### Work to be completed
Among the records that follow, find each line holding the word "einsum" and copy it.

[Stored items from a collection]
◆ ◆ ◆ ◆ ◆
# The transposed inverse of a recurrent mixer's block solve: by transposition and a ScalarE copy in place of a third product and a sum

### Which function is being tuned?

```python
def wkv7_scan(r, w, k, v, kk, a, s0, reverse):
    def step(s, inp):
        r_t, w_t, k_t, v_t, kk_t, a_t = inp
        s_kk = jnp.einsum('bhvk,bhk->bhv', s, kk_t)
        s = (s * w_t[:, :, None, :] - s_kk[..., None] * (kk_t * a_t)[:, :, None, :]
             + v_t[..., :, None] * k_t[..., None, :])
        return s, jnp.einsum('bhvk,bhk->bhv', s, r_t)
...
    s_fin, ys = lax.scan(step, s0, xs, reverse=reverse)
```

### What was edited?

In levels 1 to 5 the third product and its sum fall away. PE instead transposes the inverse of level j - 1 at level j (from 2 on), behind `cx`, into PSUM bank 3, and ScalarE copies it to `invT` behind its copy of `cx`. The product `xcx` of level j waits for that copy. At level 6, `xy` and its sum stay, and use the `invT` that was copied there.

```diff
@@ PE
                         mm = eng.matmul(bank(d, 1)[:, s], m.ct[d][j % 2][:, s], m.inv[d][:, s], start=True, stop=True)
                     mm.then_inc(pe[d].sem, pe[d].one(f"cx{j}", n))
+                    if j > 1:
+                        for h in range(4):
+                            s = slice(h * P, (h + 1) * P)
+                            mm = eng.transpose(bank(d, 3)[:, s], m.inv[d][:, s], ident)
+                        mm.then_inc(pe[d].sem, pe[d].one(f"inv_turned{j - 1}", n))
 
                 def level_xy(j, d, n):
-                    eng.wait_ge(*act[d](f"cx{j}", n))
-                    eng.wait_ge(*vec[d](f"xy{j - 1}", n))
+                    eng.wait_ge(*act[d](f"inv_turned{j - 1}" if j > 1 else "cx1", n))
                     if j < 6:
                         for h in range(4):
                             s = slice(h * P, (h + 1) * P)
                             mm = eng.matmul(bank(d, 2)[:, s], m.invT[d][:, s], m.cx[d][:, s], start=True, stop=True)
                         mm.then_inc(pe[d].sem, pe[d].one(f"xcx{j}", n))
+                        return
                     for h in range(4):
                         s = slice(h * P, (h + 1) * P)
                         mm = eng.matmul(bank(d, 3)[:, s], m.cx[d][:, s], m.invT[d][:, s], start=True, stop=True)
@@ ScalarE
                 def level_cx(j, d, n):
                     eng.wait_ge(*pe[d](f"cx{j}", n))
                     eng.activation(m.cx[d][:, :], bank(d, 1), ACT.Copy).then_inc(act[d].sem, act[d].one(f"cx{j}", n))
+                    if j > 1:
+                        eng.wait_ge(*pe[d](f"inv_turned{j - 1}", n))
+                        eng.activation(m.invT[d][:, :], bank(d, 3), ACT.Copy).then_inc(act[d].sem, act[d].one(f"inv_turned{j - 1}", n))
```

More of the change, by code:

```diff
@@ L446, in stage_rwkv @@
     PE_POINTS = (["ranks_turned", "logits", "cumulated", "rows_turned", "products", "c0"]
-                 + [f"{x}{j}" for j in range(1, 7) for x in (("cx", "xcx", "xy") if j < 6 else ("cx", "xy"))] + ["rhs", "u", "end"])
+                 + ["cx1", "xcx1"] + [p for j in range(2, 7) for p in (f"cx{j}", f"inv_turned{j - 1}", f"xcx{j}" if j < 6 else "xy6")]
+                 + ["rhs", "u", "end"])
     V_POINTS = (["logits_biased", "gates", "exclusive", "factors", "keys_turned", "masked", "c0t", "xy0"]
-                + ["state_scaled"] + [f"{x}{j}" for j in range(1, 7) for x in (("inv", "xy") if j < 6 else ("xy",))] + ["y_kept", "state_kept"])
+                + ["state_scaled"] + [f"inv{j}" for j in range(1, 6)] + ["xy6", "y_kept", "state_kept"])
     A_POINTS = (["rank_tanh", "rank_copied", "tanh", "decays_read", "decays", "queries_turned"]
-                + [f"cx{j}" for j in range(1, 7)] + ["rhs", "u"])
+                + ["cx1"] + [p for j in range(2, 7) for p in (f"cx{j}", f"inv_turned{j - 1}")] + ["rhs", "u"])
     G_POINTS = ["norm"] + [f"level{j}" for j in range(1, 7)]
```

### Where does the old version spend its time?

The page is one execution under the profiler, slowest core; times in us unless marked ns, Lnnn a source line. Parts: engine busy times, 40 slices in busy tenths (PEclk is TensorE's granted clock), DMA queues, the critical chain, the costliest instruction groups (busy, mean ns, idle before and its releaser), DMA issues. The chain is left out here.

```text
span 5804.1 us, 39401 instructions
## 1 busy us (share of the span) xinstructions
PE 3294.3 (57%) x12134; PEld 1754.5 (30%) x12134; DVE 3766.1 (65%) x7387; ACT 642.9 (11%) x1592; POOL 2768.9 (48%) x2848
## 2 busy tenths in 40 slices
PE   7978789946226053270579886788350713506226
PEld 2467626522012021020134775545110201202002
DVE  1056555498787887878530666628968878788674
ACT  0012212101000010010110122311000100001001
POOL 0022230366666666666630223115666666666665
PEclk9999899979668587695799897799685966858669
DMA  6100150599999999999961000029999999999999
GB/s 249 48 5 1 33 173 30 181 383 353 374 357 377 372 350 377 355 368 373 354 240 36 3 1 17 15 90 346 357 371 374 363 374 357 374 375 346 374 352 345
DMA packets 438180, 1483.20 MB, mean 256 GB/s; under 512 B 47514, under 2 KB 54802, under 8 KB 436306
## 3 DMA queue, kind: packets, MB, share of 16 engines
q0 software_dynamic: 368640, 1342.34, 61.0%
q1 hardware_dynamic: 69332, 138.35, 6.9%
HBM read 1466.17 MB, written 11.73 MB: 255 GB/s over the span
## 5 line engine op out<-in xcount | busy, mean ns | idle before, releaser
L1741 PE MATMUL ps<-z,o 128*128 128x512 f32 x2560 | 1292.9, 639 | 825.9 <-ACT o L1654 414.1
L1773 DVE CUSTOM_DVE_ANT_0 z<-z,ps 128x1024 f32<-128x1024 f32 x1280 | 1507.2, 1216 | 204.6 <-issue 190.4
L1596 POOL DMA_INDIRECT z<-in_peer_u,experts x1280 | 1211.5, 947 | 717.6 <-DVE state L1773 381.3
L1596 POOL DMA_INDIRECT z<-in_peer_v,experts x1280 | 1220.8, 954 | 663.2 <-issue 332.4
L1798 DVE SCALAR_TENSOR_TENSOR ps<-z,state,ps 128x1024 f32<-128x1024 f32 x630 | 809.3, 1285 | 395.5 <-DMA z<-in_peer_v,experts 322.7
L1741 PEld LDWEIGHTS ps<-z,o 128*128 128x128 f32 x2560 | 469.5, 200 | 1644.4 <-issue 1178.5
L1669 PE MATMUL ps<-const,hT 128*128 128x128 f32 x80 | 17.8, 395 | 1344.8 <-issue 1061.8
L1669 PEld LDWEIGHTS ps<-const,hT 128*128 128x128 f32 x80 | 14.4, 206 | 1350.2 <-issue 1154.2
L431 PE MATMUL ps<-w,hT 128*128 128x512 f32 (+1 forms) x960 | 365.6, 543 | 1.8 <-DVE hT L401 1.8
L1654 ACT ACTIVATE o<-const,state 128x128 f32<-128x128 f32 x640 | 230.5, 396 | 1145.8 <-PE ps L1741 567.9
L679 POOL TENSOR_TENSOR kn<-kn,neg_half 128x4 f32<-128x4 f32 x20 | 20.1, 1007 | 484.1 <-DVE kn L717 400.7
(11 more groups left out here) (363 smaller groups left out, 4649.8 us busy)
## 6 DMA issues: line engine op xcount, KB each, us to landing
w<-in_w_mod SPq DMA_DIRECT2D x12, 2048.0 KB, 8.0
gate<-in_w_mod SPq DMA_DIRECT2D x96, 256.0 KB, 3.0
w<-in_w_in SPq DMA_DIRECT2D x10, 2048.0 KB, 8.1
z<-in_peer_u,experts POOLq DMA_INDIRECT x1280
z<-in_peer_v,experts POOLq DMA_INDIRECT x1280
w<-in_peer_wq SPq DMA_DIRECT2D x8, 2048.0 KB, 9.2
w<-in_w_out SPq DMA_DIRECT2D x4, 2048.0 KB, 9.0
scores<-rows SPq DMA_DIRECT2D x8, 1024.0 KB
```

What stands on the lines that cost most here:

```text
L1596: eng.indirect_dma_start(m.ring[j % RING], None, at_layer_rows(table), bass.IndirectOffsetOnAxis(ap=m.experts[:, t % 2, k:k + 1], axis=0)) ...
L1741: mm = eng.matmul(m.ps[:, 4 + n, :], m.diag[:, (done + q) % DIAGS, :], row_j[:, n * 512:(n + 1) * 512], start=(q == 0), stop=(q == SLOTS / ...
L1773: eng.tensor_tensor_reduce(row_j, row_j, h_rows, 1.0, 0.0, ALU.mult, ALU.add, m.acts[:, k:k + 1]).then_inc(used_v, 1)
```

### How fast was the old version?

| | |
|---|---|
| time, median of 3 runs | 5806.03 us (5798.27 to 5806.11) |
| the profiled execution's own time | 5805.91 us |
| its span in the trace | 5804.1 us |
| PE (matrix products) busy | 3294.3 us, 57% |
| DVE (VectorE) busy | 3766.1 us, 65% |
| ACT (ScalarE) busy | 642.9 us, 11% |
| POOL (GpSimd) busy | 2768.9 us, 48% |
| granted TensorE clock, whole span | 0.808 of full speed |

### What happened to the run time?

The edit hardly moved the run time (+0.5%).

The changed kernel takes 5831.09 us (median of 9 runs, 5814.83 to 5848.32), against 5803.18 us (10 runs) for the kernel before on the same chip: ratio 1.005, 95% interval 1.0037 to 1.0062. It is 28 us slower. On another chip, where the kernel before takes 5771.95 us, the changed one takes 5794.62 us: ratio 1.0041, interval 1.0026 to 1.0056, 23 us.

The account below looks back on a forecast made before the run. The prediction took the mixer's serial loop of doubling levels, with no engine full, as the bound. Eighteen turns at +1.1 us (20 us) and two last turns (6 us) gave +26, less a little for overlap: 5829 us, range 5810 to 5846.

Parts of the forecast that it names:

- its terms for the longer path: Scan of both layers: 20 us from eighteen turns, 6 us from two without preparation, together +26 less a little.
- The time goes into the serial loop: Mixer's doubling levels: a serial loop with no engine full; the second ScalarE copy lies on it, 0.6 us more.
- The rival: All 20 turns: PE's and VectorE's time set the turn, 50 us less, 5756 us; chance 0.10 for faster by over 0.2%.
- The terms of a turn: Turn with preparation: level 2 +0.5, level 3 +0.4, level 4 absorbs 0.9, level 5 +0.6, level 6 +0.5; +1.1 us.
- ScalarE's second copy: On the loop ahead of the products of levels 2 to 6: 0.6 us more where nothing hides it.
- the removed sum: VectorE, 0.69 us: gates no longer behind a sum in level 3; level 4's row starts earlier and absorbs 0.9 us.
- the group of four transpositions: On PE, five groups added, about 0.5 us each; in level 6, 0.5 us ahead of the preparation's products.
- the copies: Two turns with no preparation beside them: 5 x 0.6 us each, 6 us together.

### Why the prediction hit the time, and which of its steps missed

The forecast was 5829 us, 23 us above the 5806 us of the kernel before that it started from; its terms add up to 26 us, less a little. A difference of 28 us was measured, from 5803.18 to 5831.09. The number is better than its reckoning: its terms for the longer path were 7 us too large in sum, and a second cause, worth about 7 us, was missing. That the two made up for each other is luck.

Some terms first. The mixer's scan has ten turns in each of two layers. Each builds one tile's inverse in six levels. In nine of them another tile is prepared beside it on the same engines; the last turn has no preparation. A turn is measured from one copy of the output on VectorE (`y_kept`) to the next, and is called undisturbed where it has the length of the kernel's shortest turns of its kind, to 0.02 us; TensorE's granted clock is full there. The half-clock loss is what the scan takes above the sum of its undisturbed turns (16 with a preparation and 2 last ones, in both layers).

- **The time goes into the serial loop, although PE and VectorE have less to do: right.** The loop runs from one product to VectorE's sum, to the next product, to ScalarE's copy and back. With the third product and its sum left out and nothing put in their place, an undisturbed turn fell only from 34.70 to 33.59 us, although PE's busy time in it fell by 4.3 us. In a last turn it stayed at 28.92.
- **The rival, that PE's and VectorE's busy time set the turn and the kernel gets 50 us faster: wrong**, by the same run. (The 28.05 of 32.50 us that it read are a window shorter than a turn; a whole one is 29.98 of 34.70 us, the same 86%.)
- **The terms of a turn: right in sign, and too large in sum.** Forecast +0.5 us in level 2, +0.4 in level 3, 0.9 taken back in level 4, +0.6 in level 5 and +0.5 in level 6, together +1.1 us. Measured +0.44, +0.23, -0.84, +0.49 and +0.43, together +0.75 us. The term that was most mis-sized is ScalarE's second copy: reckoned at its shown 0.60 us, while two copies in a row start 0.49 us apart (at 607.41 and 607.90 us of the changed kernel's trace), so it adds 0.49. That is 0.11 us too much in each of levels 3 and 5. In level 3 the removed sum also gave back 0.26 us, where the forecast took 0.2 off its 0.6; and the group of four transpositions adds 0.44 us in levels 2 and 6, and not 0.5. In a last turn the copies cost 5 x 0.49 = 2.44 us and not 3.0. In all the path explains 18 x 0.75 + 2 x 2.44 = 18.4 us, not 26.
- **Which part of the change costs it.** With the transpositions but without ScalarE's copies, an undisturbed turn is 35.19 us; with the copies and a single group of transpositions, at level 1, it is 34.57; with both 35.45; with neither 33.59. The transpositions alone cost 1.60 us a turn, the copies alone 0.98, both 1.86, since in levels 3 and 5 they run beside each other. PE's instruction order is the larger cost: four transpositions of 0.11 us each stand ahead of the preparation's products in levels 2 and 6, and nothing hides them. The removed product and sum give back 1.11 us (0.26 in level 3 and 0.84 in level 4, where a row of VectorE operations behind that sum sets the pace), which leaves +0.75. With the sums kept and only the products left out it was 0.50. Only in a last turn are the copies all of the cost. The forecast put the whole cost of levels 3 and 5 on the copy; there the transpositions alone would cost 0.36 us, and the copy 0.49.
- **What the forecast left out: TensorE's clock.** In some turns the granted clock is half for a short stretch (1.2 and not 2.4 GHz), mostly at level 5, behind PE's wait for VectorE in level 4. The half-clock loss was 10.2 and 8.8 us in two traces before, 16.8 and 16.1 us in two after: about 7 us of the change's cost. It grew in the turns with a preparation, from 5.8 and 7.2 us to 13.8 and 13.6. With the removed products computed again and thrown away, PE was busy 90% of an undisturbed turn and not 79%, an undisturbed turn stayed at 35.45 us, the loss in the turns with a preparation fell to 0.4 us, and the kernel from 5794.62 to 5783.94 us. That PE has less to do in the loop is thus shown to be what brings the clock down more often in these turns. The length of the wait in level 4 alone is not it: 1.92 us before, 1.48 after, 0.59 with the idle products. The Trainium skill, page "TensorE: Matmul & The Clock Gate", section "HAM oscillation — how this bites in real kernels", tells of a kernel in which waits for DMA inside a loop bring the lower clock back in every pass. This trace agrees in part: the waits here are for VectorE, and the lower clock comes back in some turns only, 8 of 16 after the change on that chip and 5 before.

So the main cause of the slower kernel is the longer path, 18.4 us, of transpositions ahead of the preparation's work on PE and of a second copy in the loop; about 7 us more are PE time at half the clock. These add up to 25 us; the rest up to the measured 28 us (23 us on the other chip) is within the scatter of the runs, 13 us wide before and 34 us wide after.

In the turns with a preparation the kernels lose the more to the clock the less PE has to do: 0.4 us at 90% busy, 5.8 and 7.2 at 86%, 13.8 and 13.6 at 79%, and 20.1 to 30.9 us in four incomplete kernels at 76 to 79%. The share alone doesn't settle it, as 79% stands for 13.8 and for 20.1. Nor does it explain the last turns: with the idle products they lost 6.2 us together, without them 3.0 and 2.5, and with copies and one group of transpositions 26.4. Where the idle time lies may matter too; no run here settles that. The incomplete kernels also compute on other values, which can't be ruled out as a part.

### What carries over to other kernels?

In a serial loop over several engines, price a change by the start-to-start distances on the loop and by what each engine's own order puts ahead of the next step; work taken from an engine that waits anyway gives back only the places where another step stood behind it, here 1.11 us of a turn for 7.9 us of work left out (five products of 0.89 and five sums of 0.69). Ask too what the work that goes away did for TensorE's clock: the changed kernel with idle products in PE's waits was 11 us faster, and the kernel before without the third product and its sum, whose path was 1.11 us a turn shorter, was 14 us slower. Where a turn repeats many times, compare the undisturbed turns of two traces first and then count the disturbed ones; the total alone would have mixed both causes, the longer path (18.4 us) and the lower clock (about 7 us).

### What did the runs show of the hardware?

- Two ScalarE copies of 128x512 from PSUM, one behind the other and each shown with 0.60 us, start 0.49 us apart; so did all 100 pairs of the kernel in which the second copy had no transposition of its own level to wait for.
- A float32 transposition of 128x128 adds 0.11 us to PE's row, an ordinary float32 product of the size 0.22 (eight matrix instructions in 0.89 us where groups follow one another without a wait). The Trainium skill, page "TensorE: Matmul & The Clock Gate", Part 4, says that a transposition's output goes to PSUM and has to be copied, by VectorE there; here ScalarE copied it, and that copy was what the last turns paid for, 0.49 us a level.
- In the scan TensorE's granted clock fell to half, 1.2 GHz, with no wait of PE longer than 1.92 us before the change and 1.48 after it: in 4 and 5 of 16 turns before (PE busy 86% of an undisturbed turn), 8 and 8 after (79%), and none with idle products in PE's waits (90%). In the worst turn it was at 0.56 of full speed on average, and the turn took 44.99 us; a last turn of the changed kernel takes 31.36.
◆ ◆ ◆ ◆ ◆
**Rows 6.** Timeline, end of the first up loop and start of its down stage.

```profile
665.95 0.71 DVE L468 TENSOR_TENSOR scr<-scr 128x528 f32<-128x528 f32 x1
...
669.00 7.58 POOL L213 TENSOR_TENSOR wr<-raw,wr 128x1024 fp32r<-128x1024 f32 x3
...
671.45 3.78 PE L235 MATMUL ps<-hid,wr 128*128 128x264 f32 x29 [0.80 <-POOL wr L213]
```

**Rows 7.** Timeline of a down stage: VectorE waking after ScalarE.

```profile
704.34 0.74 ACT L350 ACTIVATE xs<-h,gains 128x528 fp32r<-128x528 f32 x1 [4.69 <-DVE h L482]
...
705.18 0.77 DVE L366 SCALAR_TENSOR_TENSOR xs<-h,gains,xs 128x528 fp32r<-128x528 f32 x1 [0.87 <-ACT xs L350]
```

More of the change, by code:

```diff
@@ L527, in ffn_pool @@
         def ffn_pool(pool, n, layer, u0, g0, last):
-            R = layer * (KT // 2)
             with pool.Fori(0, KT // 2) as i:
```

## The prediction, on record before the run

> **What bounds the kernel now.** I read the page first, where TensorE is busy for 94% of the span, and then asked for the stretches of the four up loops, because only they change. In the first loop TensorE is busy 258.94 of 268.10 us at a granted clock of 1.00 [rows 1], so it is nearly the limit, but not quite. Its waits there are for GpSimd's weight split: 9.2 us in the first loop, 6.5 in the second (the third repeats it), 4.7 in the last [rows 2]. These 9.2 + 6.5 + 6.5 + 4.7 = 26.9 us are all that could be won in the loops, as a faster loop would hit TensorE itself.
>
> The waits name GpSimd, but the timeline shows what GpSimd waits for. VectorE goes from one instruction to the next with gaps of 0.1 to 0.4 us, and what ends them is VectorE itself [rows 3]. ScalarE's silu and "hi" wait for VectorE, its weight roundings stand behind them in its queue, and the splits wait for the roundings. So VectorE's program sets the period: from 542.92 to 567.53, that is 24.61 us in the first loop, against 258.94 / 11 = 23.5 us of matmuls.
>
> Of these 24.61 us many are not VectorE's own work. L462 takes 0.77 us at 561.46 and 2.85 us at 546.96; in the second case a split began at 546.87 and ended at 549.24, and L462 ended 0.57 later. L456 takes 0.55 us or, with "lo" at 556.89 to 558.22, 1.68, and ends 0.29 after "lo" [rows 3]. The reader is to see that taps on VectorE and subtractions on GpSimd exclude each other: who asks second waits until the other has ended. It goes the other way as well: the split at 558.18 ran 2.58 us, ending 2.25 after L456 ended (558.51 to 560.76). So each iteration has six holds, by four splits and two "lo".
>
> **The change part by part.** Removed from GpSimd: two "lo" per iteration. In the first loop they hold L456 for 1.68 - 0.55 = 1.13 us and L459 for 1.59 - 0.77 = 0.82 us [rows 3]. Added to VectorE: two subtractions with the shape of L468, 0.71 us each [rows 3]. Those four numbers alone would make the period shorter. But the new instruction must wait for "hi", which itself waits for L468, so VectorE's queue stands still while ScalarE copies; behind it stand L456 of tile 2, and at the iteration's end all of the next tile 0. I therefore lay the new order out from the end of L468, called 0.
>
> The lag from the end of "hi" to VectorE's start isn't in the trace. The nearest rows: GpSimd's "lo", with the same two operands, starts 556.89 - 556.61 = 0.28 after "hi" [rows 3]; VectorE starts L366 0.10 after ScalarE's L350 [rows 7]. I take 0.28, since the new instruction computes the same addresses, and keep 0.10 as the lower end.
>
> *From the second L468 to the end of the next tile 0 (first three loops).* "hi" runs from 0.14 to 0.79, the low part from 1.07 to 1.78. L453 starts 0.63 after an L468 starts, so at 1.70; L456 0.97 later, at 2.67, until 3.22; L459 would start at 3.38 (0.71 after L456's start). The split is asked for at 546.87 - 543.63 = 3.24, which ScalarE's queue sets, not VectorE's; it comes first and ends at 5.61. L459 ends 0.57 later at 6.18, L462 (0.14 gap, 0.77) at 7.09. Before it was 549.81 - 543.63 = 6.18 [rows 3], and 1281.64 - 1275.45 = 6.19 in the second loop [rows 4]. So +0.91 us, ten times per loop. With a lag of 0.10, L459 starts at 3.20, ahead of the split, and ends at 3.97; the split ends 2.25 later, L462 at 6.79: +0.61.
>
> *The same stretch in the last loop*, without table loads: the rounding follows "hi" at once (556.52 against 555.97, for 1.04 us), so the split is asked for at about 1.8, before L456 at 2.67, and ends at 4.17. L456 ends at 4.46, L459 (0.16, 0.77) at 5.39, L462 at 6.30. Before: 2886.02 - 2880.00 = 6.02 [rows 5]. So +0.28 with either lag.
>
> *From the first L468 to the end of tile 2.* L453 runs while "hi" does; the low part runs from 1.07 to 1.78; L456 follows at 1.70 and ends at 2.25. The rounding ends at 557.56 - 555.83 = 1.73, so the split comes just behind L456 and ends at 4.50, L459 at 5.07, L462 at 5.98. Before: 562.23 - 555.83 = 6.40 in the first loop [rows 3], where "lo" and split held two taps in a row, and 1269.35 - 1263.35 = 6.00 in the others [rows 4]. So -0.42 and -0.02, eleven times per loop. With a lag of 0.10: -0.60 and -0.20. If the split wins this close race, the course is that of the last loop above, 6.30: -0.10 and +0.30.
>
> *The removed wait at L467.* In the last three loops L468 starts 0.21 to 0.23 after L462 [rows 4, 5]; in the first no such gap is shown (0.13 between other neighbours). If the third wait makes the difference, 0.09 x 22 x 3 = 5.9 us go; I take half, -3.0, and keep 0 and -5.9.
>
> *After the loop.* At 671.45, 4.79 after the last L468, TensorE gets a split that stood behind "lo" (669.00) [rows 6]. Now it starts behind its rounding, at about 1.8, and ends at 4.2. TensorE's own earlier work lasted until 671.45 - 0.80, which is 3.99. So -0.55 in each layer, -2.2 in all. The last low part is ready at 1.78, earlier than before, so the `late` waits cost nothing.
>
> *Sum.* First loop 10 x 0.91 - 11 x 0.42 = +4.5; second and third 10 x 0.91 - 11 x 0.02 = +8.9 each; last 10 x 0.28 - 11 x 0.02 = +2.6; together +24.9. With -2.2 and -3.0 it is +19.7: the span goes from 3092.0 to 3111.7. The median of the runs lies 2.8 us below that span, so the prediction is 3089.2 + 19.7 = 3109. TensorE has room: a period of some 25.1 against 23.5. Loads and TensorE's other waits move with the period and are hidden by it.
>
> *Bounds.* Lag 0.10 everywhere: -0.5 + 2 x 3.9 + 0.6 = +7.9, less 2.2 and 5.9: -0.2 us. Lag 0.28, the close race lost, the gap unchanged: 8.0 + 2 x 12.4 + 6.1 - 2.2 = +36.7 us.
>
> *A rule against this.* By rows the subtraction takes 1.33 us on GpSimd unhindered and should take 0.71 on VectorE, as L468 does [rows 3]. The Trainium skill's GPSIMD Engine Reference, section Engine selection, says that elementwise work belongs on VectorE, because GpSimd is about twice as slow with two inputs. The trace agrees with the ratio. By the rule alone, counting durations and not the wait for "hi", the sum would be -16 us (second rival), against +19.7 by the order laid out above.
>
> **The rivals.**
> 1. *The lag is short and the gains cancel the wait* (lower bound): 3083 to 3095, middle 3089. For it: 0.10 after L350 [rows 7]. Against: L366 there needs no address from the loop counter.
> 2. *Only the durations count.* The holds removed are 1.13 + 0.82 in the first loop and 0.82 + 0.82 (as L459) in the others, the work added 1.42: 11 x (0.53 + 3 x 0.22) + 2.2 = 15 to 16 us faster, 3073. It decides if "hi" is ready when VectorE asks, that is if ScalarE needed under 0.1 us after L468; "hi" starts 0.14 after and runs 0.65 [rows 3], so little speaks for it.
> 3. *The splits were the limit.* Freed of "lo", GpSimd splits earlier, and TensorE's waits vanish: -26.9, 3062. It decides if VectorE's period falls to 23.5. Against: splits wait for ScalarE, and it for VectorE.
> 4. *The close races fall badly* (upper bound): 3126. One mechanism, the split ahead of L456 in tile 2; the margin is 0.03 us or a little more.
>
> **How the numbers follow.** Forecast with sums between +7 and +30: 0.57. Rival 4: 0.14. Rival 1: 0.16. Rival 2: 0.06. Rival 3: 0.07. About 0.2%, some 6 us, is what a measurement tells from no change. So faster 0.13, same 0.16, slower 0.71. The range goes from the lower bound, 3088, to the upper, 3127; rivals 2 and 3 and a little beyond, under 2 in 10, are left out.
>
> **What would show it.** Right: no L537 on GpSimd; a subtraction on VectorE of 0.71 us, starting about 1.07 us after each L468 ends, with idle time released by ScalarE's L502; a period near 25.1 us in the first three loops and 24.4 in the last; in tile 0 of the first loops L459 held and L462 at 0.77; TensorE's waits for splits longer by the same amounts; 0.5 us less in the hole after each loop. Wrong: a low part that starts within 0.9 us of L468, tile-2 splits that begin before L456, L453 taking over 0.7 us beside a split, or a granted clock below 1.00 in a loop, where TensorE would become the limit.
◆ ◆ ◆ ◆ ◆
### Written answer
        s_kk = jnp.einsum('bhvk,bhk->bhv', s, kk_t)
        return s, jnp.einsum('bhvk,bhk->bhv', s, r_t)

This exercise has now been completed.